Your objective
From the line containing "-41,8 +41,8 @@" onward to the last line of the data below, copy each line exactly and add nothing.
*** Begin section ***
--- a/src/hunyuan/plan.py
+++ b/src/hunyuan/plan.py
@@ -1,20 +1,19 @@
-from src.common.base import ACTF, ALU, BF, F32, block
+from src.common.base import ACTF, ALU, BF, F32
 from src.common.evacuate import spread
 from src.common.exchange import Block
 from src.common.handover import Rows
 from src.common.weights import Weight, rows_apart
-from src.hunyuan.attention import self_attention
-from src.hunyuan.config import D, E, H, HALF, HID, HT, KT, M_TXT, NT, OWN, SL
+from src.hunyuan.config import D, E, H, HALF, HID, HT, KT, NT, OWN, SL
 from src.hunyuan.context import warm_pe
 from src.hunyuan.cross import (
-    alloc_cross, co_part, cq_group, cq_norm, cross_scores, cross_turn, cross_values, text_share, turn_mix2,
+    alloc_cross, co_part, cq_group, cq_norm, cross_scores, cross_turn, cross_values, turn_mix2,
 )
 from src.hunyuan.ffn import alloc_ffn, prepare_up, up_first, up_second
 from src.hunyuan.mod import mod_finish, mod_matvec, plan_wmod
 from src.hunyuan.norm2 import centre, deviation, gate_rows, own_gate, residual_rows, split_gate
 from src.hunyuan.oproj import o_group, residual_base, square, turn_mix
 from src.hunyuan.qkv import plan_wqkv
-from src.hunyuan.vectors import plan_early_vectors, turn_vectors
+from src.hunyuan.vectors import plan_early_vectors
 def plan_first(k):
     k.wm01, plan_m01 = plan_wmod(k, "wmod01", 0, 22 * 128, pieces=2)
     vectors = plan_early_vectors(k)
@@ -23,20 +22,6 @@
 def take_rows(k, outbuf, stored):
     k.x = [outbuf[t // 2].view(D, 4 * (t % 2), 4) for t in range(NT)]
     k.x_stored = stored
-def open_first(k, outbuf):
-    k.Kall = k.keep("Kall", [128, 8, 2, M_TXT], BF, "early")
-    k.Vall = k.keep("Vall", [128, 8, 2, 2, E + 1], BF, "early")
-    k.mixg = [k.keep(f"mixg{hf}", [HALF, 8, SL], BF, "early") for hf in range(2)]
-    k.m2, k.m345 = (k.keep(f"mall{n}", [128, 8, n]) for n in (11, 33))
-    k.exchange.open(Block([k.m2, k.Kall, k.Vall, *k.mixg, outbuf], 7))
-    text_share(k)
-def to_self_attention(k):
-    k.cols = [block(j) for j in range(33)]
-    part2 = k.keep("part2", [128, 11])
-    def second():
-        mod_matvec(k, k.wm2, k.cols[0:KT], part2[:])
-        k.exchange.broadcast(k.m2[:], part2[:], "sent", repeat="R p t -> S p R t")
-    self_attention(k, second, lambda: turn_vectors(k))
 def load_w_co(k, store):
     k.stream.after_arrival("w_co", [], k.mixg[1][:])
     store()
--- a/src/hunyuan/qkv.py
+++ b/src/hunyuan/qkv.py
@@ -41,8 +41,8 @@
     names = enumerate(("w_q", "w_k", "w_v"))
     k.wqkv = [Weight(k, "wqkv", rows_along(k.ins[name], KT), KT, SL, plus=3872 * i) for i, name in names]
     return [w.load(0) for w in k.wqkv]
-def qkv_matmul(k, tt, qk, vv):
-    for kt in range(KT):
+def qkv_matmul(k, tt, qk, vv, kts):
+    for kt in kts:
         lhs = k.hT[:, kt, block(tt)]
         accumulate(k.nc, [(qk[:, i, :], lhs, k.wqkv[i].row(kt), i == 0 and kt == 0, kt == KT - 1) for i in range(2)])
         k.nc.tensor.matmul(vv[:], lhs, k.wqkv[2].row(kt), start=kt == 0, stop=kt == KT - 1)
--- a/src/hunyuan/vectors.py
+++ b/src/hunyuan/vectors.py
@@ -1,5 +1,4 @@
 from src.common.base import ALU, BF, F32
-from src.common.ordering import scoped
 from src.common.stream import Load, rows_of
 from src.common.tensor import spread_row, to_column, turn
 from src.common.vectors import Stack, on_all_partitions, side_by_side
*** End section ***
Output for this task
@@ -41,8 +41,8 @@
     names = enumerate(("w_q", "w_k", "w_v"))
     k.wqkv = [Weight(k, "wqkv", rows_along(k.ins[name], KT), KT, SL, plus=3872 * i) for i, name in names]
     return [w.load(0) for w in k.wqkv]
-def qkv_matmul(k, tt, qk, vv):
-    for kt in range(KT):
+def qkv_matmul(k, tt, qk, vv, kts):
+    for kt in kts:
         lhs = k.hT[:, kt, block(tt)]
         accumulate(k.nc, [(qk[:, i, :], lhs, k.wqkv[i].row(kt), i == 0 and kt == 0, kt == KT - 1) for i in range(2)])
         k.nc.tensor.matmul(vv[:], lhs, k.wqkv[2].row(kt), start=kt == 0, stop=kt == KT - 1)
--- a/src/hunyuan/vectors.py
+++ b/src/hunyuan/vectors.py
@@ -1,5 +1,4 @@
 from src.common.base import ALU, BF, F32
-from src.common.ordering import scoped
 from src.common.stream import Load, rows_of
 from src.common.tensor import spread_row, to_column, turn
 from src.common.vectors import Stack, on_all_partitions, side_by_side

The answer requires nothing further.